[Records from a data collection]
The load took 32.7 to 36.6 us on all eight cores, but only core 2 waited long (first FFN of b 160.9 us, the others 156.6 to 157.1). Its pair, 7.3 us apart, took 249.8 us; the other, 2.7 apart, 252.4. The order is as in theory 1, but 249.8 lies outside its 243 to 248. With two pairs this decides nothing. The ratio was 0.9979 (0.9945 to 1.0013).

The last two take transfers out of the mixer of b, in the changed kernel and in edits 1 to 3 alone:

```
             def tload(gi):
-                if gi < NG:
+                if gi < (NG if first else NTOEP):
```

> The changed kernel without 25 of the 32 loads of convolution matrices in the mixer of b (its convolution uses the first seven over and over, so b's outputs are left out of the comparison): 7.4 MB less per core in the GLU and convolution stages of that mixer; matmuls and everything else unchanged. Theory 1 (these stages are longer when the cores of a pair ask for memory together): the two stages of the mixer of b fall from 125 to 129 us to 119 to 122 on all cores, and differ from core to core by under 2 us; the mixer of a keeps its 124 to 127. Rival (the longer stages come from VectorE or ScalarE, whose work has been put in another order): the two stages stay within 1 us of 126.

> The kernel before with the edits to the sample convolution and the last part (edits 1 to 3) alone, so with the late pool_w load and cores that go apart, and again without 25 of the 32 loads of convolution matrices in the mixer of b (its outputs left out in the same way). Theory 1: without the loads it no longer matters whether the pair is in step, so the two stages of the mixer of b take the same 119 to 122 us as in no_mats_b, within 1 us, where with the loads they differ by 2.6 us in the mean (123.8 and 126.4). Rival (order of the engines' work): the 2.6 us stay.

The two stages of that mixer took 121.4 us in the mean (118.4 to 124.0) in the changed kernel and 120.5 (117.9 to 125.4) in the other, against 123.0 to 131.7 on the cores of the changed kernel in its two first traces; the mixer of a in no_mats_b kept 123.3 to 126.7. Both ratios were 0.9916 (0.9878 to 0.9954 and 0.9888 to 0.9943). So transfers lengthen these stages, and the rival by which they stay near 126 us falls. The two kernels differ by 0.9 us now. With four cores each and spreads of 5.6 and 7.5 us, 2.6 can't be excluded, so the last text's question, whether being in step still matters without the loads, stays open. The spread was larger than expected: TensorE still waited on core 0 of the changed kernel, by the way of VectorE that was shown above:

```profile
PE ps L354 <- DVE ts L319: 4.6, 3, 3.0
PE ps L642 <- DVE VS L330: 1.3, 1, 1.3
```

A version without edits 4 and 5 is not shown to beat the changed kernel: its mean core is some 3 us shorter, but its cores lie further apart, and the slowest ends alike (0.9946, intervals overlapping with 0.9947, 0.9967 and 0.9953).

What the task requires
All entries must be printed exactly, with nothing omitted.

Exercise output
The load took 32.7 to 36.6 us on all eight cores, but only core 2 waited long (first FFN of b 160.9 us, the others 156.6 to 157.1). Its pair, 7.3 us apart, took 249.8 us; the other, 2.7 apart, 252.4. The order is as in theory 1, but 249.8 lies outside its 243 to 248. With two pairs this decides nothing. The ratio was 0.9979 (0.9945 to 1.0013).

The last two take transfers out of the mixer of b, in the changed kernel and in edits 1 to 3 alone:

```
             def tload(gi):
-                if gi < NG:
+                if gi < (NG if first else NTOEP):
```

> The changed kernel without 25 of the 32 loads of convolution matrices in the mixer of b (its convolution uses the first seven over and over, so b's outputs are left out of the comparison): 7.4 MB less per core in the GLU and convolution stages of that mixer; matmuls and everything else unchanged. Theory 1 (these stages are longer when the cores of a pair ask for memory together): the two stages of the mixer of b fall from 125 to 129 us to 119 to 122 on all cores, and differ from core to core by under 2 us; the mixer of a keeps its 124 to 127. Rival (the longer stages come from VectorE or ScalarE, whose work has been put in another order): the two stages stay within 1 us of 126.

> The kernel before with the edits to the sample convolution and the last part (edits 1 to 3) alone, so with the late pool_w load and cores that go apart, and again without 25 of the 32 loads of convolution matrices in the mixer of b (its outputs left out in the same way). Theory 1: without the loads it no longer matters whether the pair is in step, so the two stages of the mixer of b take the same 119 to 122 us as in no_mats_b, within 1 us, where with the loads they differ by 2.6 us in the mean (123.8 and 126.4). Rival (order of the engines' work): the 2.6 us stay.

The two stages of that mixer took 121.4 us in the mean (118.4 to 124.0) in the changed kernel and 120.5 (117.9 to 125.4) in the other, against 123.0 to 131.7 on the cores of the changed kernel in its two first traces; the mixer of a in no_mats_b kept 123.3 to 126.7. Both ratios were 0.9916 (0.9878 to 0.9954 and 0.9888 to 0.9943). So transfers lengthen these stages, and the rival by which they stay near 126 us falls. The two kernels differ by 0.9 us now. With four cores each and spreads of 5.6 and 7.5 us, 2.6 can't be excluded, so the last text's question, whether being in step still matters without the loads, stays open. The spread was larger than expected: TensorE still waited on core 0 of the changed kernel, by the way of VectorE that was shown above:

```profile
PE ps L354 <- DVE ts L319: 4.6, 3, 3.0
PE ps L642 <- DVE VS L330: 1.3, 1, 1.3
```

A version without edits 4 and 5 is not shown to beat the changed kernel: its mean core is some 3 us shorter, but its cores lie further apart, and the slowest ends alike (0.9946, intervals overlapping with 0.9947, 0.9967 and 0.9953).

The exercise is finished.